EXERCISE REQUIREMENTS:
Filter the entries down to the lines containing "False", and copy those lines.

RECORDS SHOWN:
━━━━━━━━━━━━━━━━━━━━━━━━━━━━━━

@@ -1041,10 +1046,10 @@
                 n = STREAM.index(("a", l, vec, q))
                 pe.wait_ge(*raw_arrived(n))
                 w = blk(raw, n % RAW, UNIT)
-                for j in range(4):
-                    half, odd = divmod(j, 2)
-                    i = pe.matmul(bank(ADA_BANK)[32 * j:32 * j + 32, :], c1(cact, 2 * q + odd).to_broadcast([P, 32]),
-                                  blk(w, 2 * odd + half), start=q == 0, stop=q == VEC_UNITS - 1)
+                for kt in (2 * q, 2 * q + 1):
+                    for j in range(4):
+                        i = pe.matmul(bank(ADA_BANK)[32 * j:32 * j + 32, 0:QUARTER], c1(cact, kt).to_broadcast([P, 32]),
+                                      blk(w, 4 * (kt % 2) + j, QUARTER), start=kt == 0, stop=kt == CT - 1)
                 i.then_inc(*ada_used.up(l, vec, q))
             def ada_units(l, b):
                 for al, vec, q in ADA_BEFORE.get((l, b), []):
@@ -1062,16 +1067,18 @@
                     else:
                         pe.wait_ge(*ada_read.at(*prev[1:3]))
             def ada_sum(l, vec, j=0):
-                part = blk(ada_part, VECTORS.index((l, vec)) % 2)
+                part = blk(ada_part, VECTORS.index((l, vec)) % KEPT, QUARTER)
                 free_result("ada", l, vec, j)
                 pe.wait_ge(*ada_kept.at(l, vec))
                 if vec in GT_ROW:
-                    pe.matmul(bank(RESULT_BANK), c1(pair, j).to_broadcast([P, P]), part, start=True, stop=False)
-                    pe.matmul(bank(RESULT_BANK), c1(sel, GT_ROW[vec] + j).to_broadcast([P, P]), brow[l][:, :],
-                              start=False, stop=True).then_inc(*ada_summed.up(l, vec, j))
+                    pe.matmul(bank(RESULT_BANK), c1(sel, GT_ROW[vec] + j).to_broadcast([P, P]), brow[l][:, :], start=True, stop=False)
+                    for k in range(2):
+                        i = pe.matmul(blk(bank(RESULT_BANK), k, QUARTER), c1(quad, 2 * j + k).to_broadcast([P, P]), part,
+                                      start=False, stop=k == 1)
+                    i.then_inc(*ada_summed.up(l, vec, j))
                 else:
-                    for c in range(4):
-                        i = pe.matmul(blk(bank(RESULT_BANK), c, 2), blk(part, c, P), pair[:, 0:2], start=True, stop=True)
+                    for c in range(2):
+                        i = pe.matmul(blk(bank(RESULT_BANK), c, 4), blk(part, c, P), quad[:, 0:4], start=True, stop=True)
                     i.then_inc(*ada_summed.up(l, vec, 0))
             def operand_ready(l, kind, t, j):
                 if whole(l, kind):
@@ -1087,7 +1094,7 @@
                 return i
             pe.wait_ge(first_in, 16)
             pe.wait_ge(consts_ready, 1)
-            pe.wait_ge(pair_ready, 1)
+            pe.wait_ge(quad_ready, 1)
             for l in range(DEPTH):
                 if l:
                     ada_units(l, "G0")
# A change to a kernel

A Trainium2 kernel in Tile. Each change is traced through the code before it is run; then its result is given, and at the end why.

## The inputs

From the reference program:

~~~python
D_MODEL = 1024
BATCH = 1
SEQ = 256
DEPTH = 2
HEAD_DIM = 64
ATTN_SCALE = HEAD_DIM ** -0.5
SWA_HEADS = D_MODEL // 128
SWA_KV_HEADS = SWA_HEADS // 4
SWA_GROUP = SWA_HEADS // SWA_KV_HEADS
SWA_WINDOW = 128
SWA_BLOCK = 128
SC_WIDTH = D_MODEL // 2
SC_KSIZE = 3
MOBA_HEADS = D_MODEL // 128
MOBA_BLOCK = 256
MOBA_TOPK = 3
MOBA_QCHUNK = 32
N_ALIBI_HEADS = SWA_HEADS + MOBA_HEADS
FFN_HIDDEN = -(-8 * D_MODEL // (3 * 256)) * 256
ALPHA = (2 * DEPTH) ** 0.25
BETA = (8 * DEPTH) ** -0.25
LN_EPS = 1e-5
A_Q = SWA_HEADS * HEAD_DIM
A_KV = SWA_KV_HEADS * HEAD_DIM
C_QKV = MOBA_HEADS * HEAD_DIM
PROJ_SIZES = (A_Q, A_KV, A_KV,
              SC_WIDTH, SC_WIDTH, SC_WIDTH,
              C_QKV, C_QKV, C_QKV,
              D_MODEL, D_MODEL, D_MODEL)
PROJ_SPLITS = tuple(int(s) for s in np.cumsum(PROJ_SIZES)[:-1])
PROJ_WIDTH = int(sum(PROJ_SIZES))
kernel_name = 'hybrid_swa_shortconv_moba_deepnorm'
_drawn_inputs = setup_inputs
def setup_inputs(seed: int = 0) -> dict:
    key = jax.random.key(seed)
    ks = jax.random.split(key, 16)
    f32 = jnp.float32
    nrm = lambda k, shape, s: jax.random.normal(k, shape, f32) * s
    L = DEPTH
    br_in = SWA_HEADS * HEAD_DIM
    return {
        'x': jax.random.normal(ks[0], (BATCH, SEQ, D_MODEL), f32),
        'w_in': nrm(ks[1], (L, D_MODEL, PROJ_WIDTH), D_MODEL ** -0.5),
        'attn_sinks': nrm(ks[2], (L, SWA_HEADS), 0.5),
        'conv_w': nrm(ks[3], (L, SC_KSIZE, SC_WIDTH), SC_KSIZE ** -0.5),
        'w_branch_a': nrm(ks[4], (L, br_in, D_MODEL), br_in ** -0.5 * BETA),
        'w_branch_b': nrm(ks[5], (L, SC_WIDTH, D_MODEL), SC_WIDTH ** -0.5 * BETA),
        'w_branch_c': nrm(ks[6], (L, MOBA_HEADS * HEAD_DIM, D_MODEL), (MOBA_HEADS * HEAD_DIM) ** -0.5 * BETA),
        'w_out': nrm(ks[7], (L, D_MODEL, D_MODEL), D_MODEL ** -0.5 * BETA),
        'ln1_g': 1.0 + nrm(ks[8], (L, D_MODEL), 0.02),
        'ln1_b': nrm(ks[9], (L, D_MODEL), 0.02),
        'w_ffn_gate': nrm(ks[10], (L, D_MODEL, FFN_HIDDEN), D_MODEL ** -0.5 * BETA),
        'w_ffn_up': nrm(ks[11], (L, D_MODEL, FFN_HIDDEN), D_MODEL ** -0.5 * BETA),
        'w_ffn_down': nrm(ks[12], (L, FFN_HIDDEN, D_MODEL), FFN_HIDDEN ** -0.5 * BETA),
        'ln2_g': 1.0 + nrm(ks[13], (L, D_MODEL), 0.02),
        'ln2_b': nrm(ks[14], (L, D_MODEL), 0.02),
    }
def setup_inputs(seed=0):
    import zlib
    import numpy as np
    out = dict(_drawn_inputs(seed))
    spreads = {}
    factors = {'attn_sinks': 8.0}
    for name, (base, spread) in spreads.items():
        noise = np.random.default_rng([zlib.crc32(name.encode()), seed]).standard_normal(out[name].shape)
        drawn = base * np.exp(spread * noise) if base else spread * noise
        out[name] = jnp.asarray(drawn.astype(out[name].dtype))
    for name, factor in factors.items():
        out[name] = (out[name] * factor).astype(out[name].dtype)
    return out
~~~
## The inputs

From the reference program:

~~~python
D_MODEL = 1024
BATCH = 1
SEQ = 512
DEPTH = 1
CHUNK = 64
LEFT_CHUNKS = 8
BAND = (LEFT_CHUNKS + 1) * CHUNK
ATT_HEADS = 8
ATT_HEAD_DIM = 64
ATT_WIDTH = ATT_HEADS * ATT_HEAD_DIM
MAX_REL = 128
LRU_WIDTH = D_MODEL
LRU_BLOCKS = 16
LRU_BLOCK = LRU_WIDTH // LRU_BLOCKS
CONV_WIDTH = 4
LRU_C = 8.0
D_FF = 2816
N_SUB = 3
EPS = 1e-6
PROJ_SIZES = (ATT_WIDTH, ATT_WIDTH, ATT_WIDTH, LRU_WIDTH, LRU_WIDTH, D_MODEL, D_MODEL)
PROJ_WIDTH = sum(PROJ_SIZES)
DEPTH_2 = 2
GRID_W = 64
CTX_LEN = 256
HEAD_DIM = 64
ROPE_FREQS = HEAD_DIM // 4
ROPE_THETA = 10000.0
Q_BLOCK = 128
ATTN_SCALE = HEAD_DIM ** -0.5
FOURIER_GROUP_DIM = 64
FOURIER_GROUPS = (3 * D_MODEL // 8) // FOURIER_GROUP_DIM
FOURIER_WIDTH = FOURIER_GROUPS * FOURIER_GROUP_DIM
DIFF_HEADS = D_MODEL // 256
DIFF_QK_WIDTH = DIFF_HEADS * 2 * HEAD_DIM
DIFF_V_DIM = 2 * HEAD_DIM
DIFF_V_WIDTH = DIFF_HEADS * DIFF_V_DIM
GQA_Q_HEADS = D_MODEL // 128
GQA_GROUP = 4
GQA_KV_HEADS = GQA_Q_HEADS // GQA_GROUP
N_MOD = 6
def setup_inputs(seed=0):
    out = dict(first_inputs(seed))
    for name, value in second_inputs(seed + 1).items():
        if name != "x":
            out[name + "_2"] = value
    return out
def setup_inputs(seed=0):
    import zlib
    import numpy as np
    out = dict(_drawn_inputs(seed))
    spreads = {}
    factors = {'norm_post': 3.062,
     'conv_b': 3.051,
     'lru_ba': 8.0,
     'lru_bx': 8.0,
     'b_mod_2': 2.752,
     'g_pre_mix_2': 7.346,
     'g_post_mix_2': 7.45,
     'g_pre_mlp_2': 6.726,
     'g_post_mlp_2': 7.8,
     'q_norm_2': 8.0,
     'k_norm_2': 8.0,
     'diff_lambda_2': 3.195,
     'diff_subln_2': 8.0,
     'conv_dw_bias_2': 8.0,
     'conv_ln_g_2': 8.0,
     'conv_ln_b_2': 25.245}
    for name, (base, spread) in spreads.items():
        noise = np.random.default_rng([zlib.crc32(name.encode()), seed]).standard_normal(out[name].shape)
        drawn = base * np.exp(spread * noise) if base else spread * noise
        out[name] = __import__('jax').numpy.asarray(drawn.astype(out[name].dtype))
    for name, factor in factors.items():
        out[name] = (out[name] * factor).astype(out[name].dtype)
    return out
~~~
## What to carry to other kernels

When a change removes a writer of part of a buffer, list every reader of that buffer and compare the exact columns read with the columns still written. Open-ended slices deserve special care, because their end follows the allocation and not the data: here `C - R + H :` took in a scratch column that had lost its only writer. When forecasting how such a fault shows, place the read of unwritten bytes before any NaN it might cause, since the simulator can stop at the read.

━━━━━━━━━━━━━━━━━━━━━━━━━━━━━━

ANSWER AREA:
-                    pe.matmul(bank(RESULT_BANK), c1(pair, j).to_broadcast([P, P]), part, start=True, stop=False)
-                              start=False, stop=True).then_inc(*ada_summed.up(l, vec, j))
+                    pe.matmul(bank(RESULT_BANK), c1(sel, GT_ROW[vec] + j).to_broadcast([P, P]), brow[l][:, :], start=True, stop=False)
+                                      start=False, stop=k == 1)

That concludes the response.